[Start of section]

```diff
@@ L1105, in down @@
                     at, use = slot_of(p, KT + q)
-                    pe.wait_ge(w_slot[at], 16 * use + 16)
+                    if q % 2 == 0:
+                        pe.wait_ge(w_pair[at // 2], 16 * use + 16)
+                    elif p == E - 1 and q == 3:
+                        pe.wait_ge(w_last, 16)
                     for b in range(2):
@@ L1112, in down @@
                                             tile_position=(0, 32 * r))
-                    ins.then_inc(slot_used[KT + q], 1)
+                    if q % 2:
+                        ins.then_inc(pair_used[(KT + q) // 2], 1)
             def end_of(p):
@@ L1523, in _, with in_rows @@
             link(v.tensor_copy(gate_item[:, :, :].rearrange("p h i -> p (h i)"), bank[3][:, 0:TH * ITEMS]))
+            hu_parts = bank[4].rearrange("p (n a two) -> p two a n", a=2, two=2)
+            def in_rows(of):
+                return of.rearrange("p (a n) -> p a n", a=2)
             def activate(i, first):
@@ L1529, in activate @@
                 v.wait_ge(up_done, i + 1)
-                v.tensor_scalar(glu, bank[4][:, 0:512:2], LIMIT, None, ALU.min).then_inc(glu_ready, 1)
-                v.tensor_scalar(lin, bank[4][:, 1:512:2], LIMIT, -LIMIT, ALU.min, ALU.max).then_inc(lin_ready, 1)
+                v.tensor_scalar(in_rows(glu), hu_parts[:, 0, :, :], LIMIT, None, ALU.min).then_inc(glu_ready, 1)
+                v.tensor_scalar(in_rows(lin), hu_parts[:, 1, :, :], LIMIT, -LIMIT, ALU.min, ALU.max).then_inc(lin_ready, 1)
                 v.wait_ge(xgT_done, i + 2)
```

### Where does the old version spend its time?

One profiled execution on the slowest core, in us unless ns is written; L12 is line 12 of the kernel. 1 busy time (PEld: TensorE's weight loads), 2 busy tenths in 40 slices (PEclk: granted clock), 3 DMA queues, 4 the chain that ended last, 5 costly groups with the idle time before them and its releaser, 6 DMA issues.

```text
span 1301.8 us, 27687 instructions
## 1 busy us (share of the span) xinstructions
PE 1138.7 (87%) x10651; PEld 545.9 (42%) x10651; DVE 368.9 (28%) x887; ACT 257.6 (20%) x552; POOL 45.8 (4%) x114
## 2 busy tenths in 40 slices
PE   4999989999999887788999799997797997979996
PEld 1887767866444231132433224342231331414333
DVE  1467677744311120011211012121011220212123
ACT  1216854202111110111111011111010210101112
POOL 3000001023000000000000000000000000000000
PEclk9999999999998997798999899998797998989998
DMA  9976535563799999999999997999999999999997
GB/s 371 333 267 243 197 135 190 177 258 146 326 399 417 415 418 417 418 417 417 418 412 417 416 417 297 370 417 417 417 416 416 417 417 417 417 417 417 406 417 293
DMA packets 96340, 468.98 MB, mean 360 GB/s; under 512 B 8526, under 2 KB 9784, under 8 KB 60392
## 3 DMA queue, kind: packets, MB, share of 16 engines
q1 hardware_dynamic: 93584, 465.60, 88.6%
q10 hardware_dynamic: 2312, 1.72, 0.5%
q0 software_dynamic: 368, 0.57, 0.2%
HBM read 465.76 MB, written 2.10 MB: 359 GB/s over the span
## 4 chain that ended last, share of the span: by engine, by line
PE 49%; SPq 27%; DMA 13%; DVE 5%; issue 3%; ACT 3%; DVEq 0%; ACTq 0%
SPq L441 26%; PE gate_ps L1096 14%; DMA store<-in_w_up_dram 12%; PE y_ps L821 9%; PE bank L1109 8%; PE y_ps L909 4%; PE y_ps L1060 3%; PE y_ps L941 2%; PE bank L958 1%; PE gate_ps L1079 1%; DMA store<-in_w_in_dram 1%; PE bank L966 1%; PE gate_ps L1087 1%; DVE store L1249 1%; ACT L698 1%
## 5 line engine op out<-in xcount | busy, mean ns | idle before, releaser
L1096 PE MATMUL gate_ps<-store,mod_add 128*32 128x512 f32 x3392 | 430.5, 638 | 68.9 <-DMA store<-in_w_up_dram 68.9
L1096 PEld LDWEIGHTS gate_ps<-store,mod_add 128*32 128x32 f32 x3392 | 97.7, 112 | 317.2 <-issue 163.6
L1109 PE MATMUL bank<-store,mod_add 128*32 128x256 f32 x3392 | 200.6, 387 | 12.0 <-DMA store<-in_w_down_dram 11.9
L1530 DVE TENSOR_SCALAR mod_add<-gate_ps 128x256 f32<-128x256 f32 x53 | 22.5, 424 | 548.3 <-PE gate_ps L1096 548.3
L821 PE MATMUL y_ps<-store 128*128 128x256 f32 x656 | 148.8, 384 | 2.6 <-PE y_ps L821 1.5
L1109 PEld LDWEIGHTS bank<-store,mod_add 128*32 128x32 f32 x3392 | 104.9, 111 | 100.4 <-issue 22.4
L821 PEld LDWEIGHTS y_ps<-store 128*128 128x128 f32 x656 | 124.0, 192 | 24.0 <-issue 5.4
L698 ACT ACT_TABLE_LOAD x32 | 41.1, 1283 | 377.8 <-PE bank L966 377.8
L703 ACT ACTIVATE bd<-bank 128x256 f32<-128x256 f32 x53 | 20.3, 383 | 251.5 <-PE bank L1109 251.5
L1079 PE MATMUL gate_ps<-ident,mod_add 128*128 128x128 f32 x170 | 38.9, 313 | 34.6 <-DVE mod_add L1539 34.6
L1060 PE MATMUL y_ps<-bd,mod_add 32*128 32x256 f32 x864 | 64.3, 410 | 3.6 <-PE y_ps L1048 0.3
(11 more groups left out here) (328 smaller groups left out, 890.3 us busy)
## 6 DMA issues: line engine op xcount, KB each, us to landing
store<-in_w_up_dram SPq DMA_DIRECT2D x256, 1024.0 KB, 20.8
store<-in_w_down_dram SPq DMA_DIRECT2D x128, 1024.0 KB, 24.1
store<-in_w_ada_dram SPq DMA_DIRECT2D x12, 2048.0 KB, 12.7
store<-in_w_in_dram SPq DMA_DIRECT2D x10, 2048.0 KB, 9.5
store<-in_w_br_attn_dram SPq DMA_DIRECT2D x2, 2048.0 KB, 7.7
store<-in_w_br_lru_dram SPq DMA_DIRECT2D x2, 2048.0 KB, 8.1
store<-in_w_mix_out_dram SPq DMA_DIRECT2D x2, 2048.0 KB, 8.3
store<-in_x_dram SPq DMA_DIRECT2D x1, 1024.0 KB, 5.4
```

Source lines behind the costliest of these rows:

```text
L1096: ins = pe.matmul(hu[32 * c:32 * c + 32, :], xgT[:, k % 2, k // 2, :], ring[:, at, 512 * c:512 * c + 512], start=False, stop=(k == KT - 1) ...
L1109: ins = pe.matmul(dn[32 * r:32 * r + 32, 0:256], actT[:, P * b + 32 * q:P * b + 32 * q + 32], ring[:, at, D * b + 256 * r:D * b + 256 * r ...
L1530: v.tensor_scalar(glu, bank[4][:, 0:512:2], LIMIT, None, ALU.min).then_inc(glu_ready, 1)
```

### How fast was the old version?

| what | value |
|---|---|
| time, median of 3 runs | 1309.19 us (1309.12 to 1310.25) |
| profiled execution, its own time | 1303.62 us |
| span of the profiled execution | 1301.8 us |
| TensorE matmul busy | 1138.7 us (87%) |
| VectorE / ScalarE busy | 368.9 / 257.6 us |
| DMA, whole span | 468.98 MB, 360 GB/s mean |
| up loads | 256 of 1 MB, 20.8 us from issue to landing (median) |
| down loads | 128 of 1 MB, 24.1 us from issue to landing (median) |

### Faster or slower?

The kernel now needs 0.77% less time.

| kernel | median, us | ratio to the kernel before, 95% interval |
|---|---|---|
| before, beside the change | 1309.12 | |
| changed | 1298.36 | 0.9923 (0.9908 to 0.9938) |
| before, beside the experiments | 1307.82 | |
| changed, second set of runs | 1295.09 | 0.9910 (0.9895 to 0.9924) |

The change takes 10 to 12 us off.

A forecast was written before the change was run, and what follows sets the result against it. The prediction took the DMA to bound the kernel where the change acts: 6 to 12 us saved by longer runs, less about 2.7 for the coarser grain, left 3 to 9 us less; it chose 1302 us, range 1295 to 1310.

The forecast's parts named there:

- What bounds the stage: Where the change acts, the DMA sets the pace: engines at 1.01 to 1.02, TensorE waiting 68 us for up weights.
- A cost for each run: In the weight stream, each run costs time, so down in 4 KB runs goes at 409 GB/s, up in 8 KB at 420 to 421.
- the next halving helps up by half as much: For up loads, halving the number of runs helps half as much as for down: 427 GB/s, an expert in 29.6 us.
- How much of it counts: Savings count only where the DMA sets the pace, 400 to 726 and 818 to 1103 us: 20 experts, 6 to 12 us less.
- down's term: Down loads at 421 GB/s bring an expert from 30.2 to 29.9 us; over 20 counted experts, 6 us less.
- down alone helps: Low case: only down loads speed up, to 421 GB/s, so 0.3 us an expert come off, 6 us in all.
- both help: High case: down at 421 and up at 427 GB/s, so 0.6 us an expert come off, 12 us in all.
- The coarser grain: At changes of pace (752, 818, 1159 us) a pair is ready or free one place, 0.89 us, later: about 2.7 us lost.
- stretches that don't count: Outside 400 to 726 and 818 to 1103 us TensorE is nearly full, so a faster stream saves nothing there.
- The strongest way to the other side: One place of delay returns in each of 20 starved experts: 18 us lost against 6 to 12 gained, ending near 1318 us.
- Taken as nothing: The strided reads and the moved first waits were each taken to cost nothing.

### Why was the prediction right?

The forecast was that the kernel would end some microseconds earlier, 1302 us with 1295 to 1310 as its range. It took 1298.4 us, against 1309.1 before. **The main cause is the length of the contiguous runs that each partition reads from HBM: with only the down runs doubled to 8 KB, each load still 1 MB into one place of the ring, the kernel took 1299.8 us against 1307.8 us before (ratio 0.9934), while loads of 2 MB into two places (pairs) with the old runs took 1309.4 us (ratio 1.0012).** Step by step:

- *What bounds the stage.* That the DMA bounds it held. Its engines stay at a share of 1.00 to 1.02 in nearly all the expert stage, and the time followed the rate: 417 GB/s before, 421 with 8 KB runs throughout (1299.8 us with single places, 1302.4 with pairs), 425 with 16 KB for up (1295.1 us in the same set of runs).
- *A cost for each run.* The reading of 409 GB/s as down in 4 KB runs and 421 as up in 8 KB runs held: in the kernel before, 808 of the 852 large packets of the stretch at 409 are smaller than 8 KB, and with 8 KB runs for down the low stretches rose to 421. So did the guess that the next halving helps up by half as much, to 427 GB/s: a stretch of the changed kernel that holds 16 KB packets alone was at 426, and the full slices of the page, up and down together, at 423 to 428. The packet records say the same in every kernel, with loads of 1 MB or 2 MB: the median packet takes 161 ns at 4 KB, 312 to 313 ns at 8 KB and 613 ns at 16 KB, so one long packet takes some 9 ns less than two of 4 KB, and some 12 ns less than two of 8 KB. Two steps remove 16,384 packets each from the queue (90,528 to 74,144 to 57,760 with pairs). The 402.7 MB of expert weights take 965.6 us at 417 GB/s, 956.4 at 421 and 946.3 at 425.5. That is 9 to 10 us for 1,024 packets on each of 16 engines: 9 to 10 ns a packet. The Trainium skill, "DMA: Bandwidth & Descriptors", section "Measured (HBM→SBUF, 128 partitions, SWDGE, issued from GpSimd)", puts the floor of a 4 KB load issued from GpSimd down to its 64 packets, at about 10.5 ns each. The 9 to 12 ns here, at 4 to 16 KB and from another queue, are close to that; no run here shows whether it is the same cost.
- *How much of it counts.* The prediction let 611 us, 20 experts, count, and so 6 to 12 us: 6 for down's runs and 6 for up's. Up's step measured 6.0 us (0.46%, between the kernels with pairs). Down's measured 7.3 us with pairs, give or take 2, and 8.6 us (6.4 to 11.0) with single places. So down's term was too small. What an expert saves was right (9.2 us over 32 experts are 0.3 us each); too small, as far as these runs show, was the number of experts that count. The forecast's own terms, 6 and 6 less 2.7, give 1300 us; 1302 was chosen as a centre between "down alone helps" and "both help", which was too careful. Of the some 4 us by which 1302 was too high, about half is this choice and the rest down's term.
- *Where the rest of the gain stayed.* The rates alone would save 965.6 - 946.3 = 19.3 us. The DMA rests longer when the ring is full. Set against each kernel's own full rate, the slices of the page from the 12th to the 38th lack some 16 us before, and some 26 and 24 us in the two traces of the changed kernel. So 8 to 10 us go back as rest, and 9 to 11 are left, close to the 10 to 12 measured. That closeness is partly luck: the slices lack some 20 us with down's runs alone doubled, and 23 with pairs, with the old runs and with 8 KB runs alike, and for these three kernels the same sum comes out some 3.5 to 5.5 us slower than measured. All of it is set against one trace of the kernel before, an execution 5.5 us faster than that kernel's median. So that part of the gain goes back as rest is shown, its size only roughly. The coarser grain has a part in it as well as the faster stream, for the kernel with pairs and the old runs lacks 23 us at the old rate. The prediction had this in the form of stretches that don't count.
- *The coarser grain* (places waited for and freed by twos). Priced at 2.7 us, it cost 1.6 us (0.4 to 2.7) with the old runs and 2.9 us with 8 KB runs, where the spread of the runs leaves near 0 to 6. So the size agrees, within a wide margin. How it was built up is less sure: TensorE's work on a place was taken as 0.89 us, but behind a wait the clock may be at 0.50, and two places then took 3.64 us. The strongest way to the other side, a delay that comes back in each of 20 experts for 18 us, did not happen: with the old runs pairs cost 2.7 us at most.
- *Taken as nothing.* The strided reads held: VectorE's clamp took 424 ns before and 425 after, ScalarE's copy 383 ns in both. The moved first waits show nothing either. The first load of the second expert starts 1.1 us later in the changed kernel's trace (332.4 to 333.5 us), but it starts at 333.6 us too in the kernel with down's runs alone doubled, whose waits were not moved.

[End of section]
[Start of section]

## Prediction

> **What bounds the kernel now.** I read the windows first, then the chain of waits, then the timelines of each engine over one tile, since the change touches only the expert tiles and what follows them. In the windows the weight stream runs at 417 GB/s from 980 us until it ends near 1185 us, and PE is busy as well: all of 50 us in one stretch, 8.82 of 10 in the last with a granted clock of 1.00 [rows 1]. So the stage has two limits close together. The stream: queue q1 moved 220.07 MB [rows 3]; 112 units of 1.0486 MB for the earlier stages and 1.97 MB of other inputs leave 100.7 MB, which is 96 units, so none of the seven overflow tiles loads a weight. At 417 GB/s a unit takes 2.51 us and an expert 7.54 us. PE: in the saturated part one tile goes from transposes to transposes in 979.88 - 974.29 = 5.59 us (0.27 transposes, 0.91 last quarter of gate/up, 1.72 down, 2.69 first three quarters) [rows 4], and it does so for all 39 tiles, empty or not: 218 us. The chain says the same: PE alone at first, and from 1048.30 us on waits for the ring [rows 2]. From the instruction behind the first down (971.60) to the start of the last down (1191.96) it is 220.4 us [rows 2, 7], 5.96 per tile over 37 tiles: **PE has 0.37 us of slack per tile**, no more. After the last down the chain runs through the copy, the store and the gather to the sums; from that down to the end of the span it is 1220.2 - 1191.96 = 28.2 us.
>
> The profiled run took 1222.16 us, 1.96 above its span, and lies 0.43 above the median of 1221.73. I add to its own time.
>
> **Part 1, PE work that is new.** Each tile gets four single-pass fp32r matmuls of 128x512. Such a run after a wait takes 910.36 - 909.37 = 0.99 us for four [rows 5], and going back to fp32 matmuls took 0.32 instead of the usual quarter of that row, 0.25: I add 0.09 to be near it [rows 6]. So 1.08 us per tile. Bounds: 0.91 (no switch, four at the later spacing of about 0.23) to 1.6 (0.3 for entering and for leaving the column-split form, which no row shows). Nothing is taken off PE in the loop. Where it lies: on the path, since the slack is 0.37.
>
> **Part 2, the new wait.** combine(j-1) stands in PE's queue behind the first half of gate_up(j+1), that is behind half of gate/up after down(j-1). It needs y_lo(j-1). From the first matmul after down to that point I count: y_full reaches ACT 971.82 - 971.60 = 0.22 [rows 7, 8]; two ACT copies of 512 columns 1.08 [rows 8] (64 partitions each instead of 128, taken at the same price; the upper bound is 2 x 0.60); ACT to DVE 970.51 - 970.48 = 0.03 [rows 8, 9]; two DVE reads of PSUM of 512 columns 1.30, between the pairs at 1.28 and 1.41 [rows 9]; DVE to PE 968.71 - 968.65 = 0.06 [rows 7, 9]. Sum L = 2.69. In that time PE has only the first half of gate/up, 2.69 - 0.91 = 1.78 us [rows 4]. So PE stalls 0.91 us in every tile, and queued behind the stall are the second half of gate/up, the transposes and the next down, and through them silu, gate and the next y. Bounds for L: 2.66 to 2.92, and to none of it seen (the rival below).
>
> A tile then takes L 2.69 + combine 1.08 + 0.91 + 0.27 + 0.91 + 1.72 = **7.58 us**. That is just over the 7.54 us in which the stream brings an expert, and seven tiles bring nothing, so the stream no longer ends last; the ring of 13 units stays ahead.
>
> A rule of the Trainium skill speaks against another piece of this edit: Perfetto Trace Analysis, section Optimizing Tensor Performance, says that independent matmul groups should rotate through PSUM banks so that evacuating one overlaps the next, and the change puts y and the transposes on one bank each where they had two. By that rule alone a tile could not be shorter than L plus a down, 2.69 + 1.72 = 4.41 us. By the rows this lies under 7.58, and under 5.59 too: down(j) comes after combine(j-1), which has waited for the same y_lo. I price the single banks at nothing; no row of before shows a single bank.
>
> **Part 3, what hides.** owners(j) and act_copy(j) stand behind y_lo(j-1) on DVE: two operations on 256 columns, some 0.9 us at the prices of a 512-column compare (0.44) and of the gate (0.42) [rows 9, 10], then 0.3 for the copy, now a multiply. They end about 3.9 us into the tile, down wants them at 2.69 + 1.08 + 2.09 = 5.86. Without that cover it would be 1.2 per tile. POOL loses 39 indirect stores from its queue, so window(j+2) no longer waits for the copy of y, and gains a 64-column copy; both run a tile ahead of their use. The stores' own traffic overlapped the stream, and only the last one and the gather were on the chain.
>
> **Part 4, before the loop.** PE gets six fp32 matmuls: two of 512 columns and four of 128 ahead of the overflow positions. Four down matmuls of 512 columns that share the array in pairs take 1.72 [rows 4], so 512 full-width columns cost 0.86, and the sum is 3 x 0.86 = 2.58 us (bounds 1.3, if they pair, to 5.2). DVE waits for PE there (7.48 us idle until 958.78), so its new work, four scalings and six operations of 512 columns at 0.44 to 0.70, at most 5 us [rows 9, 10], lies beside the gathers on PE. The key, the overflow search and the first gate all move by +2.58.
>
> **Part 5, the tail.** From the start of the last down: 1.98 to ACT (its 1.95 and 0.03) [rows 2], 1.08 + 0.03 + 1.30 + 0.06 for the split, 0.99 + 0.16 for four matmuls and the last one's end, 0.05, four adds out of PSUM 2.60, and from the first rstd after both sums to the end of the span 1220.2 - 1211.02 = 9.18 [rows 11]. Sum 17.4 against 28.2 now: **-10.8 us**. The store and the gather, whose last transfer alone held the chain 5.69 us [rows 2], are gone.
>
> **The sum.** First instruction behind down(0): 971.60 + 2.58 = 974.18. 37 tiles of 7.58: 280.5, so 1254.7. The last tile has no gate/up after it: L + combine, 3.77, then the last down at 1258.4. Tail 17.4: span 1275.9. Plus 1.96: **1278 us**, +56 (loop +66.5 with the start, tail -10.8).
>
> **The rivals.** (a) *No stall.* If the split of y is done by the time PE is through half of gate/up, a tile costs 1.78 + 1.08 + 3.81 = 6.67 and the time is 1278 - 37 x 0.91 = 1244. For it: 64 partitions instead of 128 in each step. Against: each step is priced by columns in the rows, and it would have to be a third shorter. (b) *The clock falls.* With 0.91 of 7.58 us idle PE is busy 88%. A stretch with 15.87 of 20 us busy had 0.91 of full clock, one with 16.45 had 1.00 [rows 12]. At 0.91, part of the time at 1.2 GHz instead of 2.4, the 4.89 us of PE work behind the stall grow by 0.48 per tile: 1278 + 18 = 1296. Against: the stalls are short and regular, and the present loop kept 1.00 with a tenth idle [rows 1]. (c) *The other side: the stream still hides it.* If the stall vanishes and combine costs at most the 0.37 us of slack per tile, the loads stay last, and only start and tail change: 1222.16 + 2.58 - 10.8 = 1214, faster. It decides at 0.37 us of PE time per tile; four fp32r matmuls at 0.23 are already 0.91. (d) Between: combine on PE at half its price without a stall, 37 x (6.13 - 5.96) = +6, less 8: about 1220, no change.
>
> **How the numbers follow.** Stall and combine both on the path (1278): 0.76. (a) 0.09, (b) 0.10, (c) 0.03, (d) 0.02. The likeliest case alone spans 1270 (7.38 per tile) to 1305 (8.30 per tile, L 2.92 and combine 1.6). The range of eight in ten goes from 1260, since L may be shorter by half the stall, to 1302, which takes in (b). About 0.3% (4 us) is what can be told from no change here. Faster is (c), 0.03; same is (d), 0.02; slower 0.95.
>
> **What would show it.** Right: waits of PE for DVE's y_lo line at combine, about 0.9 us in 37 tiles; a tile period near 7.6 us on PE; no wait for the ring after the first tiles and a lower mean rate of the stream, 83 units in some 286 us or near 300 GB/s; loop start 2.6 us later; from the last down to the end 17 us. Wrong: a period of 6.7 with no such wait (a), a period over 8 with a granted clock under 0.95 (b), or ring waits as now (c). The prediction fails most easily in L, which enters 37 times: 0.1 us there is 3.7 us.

[End of section]

## WHAT IS NEEDED
The answer consists of every line above in which the word "rearrange" occurs.

## ANSWER FOR THE TASK
             link(v.tensor_copy(gate_item[:, :, :].rearrange("p h i -> p (h i)"), bank[3][:, 0:TH * ITEMS]))
+            hu_parts = bank[4].rearrange("p (n a two) -> p two a n", a=2, two=2)
+                return of.rearrange("p (a n) -> p a n", a=2)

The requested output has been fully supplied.